WHAT TO WORK ON – Which lines have the string "DEPTH"? Copy all of them from the entries below.

(Beginning of DATA)

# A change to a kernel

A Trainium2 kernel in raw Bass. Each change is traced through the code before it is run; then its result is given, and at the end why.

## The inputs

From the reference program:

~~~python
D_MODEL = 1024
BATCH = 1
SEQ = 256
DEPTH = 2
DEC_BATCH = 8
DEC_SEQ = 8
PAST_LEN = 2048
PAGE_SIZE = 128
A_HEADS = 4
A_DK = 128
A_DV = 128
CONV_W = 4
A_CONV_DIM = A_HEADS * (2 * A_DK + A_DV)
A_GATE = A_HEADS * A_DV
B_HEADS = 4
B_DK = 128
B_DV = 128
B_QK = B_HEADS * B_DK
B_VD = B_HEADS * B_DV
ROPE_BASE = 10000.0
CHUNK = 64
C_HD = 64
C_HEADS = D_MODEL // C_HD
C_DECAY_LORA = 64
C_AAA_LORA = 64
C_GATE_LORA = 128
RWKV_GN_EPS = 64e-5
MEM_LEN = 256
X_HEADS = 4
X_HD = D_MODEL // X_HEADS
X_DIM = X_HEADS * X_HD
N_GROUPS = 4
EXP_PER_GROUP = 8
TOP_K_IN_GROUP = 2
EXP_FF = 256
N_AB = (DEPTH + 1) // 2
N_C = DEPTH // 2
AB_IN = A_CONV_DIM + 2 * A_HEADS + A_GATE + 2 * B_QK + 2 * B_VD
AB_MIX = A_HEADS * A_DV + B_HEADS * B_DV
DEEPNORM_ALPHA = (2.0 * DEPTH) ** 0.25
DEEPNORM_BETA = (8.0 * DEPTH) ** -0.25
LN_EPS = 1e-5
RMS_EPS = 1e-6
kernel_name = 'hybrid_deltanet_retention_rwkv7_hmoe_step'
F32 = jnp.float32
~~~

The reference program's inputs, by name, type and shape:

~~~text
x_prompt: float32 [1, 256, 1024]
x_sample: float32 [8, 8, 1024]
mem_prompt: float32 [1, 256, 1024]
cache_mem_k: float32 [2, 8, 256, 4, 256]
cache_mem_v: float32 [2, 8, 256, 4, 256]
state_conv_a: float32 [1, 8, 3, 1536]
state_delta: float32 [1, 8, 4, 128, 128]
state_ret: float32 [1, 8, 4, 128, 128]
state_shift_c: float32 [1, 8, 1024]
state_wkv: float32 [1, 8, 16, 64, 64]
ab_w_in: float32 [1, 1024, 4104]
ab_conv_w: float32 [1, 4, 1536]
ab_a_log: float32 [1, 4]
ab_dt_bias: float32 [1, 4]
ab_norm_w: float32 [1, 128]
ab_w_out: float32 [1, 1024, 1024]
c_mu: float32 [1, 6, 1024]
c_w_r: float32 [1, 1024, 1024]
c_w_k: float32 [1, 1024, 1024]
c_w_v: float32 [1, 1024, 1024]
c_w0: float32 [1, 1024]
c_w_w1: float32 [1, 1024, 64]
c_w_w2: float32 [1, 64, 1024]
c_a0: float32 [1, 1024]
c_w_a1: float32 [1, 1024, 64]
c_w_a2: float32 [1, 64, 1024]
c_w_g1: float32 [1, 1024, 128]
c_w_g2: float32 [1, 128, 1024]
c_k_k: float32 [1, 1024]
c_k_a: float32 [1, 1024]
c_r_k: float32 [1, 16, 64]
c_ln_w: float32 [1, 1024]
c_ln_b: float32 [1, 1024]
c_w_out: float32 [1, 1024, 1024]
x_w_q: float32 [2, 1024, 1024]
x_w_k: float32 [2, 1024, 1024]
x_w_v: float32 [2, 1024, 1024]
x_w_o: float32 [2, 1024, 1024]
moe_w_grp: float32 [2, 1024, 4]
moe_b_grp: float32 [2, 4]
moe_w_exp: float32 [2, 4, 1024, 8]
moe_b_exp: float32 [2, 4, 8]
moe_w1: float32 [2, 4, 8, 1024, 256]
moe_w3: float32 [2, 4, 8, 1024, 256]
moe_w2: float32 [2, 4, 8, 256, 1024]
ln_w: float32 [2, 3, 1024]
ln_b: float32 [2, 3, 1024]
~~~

(End of DATA)

RESPONSE BELOW –
DEPTH = 2
N_AB = (DEPTH + 1) // 2
N_C = DEPTH // 2
DEEPNORM_ALPHA = (2.0 * DEPTH) ** 0.25
DEEPNORM_BETA = (8.0 * DEPTH) ** -0.25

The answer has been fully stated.